++++ Record extracts

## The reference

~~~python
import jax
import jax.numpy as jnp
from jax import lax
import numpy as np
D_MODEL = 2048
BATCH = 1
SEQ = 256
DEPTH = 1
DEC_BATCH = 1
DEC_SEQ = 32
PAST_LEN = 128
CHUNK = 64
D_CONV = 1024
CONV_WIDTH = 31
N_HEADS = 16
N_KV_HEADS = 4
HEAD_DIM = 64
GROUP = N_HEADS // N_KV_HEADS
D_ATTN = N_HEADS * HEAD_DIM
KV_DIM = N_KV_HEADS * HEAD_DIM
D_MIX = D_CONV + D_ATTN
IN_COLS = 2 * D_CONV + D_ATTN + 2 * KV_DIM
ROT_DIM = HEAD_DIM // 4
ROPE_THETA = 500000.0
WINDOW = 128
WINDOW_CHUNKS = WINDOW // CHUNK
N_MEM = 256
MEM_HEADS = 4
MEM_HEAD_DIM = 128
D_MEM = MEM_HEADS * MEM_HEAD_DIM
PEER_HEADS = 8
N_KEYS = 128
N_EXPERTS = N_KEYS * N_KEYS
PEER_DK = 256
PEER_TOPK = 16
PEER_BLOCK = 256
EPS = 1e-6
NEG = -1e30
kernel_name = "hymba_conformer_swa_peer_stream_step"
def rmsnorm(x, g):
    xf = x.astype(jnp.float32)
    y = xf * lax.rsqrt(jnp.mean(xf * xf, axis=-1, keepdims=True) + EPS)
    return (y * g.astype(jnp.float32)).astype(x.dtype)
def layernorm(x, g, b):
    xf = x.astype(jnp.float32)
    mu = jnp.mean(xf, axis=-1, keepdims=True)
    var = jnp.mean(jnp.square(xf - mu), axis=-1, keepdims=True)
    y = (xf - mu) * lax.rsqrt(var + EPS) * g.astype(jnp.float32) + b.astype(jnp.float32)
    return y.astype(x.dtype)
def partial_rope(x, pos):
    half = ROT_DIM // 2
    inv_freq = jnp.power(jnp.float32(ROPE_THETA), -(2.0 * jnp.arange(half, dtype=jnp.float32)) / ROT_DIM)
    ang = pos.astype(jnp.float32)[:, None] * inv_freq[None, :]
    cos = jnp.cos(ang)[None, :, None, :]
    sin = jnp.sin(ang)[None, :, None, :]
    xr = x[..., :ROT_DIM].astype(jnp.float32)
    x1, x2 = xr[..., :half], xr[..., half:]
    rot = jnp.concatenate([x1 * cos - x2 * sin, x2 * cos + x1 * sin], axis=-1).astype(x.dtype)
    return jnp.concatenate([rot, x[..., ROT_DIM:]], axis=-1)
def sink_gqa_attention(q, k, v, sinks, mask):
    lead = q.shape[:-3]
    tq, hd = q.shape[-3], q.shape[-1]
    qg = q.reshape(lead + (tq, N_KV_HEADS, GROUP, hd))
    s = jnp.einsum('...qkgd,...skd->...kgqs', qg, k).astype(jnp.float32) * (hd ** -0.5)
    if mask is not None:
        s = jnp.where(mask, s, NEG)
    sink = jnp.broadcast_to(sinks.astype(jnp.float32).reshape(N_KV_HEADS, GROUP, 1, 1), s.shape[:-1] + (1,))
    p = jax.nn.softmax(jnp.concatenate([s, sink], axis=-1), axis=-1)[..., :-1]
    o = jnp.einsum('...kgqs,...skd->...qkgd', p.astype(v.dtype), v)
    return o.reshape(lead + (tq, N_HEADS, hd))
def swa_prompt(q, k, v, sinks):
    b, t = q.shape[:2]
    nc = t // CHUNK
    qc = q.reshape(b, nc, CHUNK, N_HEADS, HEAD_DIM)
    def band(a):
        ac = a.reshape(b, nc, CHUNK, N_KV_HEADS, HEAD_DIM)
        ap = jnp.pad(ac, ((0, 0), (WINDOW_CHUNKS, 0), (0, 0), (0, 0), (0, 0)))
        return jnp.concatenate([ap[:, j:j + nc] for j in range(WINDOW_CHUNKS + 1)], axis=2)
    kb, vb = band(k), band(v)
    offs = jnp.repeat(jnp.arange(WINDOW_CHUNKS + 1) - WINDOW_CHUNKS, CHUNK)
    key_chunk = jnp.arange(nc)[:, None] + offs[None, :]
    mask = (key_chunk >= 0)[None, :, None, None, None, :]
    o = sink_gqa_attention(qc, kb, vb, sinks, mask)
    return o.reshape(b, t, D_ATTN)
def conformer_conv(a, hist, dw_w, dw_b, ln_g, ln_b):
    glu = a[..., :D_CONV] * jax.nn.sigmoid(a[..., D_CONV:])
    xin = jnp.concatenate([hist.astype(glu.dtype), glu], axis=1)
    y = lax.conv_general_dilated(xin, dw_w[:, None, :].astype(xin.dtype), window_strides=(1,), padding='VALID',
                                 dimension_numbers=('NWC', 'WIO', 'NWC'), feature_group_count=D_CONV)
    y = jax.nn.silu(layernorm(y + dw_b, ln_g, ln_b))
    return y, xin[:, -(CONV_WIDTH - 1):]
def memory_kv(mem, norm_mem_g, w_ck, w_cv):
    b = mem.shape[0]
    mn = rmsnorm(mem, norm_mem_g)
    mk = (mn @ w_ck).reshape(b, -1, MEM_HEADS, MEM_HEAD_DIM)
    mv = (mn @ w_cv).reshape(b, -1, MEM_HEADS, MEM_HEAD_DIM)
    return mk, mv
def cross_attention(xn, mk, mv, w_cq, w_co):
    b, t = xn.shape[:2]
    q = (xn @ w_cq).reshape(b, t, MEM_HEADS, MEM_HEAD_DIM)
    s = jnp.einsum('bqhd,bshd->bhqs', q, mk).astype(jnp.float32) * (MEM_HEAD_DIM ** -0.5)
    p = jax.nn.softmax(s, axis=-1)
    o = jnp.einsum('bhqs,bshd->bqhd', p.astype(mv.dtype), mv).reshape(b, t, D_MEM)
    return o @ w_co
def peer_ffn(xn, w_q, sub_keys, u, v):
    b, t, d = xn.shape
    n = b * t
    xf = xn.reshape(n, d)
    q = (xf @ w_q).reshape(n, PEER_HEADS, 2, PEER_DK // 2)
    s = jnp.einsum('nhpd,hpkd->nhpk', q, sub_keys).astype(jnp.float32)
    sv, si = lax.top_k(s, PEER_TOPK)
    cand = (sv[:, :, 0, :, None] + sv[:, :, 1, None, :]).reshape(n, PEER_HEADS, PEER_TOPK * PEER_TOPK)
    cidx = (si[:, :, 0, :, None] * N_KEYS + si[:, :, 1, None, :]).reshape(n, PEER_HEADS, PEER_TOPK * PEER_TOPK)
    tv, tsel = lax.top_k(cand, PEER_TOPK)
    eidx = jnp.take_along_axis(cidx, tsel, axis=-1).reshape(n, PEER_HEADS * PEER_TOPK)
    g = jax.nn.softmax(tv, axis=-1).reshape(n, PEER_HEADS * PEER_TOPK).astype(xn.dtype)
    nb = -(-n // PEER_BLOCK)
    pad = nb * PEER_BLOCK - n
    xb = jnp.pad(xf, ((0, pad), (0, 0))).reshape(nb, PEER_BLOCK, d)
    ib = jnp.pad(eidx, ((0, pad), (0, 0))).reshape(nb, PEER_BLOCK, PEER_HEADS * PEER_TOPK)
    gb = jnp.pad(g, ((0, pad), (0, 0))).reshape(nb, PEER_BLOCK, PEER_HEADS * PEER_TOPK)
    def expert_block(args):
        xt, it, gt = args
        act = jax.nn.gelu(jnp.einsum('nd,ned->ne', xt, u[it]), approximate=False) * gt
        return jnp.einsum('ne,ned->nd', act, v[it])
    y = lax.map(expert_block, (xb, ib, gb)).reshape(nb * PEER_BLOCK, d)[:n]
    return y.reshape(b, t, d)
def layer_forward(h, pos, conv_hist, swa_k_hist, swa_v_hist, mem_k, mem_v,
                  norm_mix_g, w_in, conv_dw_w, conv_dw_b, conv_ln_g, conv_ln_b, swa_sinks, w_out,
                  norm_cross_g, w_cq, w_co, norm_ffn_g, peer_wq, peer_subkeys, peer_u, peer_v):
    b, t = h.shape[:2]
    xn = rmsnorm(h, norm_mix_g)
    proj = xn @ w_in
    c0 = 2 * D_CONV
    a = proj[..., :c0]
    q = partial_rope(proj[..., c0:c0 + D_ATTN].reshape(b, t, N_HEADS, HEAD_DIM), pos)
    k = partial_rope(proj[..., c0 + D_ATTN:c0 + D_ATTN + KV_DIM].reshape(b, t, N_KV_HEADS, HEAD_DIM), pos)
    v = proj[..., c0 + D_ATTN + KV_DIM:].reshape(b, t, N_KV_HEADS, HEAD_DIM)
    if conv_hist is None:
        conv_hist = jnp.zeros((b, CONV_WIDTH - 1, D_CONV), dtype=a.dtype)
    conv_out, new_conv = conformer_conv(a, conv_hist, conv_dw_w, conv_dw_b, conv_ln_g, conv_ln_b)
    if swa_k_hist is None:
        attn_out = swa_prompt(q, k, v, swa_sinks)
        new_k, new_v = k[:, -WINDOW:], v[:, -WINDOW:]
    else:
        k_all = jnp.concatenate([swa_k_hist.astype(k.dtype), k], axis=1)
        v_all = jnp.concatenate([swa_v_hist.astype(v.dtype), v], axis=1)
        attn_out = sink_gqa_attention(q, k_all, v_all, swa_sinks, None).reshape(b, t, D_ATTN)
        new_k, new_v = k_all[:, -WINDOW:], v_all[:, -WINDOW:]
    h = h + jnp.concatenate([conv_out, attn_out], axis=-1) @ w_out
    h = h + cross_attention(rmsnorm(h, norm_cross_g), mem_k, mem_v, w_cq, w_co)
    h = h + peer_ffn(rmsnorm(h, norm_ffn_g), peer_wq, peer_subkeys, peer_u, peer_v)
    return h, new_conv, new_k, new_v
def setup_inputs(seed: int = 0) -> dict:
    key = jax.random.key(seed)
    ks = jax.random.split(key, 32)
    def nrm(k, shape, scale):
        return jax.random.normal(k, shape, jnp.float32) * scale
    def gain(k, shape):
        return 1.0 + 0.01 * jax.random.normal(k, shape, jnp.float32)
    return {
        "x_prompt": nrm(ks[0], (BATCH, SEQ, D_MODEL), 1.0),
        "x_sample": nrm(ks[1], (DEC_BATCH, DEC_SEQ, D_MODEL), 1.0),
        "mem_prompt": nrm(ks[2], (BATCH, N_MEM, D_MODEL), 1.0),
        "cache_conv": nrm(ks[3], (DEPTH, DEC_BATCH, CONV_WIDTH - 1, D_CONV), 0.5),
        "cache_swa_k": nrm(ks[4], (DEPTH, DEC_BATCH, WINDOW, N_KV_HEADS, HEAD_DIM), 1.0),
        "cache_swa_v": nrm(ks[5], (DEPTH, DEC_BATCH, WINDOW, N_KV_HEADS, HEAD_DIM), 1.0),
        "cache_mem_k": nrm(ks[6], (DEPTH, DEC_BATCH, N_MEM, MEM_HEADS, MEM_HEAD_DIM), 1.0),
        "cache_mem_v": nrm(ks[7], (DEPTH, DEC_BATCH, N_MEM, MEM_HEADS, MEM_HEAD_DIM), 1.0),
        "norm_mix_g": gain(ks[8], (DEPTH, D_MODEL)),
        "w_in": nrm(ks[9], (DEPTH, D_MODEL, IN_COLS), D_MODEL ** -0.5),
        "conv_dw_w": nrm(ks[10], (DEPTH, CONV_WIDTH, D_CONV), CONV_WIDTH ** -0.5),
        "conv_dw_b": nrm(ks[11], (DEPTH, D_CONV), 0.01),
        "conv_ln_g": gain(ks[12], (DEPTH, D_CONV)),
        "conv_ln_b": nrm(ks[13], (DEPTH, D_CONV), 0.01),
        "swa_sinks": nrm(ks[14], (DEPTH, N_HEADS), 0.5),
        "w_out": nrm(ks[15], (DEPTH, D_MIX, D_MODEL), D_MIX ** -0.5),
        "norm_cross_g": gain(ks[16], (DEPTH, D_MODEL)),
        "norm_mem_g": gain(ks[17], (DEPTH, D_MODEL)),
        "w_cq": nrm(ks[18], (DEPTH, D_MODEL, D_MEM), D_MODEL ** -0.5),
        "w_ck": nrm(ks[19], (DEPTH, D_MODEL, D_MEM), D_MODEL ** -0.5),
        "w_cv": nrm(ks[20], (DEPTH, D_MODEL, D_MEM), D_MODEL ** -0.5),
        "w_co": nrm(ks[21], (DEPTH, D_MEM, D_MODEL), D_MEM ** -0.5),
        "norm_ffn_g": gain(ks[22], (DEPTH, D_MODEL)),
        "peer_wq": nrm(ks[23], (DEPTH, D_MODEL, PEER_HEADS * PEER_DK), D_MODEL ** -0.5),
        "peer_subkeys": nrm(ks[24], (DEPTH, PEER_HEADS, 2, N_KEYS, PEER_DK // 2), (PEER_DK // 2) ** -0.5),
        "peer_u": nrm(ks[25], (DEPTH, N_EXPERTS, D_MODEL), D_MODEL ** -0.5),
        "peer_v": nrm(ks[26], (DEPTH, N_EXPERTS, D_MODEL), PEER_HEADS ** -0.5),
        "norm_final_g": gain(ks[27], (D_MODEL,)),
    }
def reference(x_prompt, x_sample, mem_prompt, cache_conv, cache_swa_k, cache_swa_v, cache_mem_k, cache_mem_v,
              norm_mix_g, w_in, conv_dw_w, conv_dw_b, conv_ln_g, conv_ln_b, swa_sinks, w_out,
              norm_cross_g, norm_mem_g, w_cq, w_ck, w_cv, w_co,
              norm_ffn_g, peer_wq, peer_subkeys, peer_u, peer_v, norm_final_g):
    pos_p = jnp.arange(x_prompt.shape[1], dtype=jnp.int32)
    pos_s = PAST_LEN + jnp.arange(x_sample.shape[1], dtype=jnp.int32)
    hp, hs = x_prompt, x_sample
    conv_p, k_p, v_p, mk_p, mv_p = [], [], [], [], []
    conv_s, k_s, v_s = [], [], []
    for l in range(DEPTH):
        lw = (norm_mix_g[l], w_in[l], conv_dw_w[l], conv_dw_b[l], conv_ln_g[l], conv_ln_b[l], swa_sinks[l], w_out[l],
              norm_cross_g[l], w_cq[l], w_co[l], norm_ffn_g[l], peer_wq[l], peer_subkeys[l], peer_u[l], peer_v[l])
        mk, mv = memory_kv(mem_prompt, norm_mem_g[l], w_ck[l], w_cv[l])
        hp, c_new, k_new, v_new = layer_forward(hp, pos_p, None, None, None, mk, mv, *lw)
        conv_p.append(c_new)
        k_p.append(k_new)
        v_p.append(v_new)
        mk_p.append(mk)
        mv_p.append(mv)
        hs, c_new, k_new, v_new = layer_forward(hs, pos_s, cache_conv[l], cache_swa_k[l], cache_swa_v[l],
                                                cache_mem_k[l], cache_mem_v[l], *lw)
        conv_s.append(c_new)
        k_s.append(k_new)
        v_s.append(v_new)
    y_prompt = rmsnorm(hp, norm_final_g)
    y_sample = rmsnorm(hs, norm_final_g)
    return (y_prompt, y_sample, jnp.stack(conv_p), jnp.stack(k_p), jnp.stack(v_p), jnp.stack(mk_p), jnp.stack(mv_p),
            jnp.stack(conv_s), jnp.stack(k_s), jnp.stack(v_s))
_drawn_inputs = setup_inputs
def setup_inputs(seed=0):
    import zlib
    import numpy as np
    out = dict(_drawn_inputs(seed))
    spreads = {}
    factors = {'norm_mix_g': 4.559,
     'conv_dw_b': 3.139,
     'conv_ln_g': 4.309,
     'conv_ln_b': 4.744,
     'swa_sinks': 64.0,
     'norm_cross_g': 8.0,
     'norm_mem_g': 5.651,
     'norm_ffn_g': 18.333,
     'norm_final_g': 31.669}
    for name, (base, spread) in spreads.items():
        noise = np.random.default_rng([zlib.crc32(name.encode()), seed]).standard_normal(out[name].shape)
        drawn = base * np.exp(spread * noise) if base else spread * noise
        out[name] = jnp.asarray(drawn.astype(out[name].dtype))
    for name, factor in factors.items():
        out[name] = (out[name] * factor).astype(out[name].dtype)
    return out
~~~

++++++++

Problem to work on: Above this instruction are the records; retype exactly the lines from the one containing "o = jnp.einsum('...kgqs,...skd->...qkgd', p.astype(v.dtype), v)" up to and including the one containing "return y, xin[:, -(CONV_WIDTH - 1):]".

Answer to the exercise:
    o = jnp.einsum('...kgqs,...skd->...qkgd', p.astype(v.dtype), v)
    return o.reshape(lead + (tq, N_HEADS, hd))
def swa_prompt(q, k, v, sinks):
    b, t = q.shape[:2]
    nc = t // CHUNK
    qc = q.reshape(b, nc, CHUNK, N_HEADS, HEAD_DIM)
    def band(a):
        ac = a.reshape(b, nc, CHUNK, N_KV_HEADS, HEAD_DIM)
        ap = jnp.pad(ac, ((0, 0), (WINDOW_CHUNKS, 0), (0, 0), (0, 0), (0, 0)))
        return jnp.concatenate([ap[:, j:j + nc] for j in range(WINDOW_CHUNKS + 1)], axis=2)
    kb, vb = band(k), band(v)
    offs = jnp.repeat(jnp.arange(WINDOW_CHUNKS + 1) - WINDOW_CHUNKS, CHUNK)
    key_chunk = jnp.arange(nc)[:, None] + offs[None, :]
    mask = (key_chunk >= 0)[None, :, None, None, None, :]
    o = sink_gqa_attention(qc, kb, vb, sinks, mask)
    return o.reshape(b, t, D_ATTN)
def conformer_conv(a, hist, dw_w, dw_b, ln_g, ln_b):
    glu = a[..., :D_CONV] * jax.nn.sigmoid(a[..., D_CONV:])
    xin = jnp.concatenate([hist.astype(glu.dtype), glu], axis=1)
    y = lax.conv_general_dilated(xin, dw_w[:, None, :].astype(xin.dtype), window_strides=(1,), padding='VALID',
                                 dimension_numbers=('NWC', 'WIO', 'NWC'), feature_group_count=D_CONV)
    y = jax.nn.silu(layernorm(y + dw_b, ln_g, ln_b))
    return y, xin[:, -(CONV_WIDTH - 1):]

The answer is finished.